Content starts

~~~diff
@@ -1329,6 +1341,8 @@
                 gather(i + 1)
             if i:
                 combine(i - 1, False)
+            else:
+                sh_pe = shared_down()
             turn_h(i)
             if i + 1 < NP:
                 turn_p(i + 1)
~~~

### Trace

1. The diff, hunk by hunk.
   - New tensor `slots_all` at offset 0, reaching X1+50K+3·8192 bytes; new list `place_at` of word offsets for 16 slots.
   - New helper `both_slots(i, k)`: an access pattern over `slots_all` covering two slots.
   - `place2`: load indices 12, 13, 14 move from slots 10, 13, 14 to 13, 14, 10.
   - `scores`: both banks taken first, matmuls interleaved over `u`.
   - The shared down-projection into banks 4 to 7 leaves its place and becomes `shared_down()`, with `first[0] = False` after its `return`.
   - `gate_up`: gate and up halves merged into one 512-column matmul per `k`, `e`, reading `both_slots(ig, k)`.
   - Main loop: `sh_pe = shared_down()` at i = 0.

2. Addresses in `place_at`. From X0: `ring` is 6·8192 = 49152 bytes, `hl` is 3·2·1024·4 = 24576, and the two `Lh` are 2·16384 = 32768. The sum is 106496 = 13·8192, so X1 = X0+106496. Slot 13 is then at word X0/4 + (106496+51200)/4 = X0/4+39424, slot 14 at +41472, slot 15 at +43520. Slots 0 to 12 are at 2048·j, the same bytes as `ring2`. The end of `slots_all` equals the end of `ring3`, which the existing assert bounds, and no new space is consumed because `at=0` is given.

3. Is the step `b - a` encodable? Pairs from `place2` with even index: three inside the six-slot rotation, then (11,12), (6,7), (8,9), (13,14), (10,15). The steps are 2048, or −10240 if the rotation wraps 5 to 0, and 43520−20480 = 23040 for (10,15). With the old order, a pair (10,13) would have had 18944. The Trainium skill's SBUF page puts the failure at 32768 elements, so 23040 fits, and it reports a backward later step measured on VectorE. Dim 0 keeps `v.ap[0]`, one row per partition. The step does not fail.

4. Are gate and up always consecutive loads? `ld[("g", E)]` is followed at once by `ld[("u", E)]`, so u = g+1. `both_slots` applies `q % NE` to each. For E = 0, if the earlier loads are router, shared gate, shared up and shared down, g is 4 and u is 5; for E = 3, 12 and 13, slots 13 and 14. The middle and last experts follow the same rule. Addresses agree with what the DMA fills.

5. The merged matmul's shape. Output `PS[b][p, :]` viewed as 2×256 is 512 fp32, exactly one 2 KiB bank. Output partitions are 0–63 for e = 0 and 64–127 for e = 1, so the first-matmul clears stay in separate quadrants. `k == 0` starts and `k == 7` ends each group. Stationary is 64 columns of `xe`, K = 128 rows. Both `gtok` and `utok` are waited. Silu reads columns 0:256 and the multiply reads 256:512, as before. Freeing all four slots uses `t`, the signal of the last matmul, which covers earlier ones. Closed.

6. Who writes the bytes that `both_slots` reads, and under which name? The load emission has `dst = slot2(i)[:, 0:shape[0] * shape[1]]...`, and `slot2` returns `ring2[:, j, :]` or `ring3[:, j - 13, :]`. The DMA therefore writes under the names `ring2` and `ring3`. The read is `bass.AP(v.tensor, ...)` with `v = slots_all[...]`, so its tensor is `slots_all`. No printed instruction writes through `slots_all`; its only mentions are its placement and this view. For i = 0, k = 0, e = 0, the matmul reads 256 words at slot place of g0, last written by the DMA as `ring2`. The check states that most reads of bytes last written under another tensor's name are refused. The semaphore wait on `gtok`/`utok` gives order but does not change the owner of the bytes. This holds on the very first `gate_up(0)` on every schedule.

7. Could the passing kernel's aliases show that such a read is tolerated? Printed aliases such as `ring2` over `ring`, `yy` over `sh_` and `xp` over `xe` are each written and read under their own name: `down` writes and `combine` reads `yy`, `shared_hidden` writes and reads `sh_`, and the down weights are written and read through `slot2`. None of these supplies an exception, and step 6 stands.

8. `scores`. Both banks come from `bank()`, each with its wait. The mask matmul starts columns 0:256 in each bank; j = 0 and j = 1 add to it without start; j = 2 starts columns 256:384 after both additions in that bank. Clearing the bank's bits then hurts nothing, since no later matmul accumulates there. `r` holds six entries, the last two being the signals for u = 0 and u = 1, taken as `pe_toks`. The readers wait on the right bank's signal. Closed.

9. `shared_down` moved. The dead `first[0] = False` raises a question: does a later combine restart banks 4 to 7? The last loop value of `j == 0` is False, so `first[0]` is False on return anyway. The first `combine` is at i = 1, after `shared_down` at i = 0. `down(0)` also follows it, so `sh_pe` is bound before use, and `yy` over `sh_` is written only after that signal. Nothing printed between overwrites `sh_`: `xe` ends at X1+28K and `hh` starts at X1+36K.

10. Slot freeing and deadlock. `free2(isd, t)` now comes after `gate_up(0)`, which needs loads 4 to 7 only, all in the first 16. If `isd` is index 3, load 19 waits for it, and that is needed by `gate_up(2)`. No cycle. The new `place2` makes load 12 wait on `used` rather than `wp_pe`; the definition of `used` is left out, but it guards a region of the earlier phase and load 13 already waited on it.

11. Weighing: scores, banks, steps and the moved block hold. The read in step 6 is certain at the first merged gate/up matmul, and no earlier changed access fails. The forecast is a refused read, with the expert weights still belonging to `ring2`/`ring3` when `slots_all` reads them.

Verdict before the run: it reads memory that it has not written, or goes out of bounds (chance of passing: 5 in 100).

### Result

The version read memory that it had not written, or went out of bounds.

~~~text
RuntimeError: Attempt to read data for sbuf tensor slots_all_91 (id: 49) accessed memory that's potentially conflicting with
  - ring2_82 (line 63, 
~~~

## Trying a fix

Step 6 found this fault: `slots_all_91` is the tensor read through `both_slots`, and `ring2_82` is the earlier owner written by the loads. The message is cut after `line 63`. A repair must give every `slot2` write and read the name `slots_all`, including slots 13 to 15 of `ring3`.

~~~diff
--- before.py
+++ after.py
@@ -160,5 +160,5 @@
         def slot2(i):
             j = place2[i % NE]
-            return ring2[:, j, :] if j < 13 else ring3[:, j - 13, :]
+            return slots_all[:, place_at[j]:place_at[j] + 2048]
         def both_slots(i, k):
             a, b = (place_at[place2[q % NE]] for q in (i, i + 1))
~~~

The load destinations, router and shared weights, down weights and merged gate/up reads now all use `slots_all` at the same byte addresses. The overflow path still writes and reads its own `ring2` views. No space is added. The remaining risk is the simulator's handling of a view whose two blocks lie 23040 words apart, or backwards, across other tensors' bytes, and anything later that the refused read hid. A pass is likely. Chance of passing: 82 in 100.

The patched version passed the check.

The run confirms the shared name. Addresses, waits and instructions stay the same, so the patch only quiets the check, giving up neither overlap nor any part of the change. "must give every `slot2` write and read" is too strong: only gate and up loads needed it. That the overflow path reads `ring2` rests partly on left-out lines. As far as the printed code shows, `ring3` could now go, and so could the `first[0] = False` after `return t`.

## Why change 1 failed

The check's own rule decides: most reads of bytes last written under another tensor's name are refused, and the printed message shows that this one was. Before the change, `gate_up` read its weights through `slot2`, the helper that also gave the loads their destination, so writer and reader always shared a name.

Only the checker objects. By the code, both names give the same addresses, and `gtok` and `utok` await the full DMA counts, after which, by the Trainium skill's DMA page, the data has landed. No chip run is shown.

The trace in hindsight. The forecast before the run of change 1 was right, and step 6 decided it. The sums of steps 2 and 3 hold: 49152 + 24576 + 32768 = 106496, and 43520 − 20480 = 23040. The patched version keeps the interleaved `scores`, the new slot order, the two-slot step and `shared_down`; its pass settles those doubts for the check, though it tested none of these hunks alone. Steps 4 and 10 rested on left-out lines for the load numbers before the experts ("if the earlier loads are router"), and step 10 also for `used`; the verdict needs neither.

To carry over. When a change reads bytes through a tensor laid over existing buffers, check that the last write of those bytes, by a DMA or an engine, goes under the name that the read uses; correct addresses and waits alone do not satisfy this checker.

Content ends

◆ What the task requires:
If a line comes after the one with "- The shared", leave it out; reproduce exactly every line of the material from the first up to and including that one.

◆ Answer for this exercise:
~~~diff
@@ -1329,6 +1341,8 @@
                 gather(i + 1)
             if i:
                 combine(i - 1, False)
+            else:
+                sh_pe = shared_down()
             turn_h(i)
             if i + 1 < NP:
                 turn_p(i + 1)
~~~

### Trace

1. The diff, hunk by hunk.
   - New tensor `slots_all` at offset 0, reaching X1+50K+3·8192 bytes; new list `place_at` of word offsets for 16 slots.
   - New helper `both_slots(i, k)`: an access pattern over `slots_all` covering two slots.
   - `place2`: load indices 12, 13, 14 move from slots 10, 13, 14 to 13, 14, 10.
   - `scores`: both banks taken first, matmuls interleaved over `u`.
   - The shared down-projection into banks 4 to 7 leaves its place and becomes `shared_down()`, with `first[0] = False` after its `return`.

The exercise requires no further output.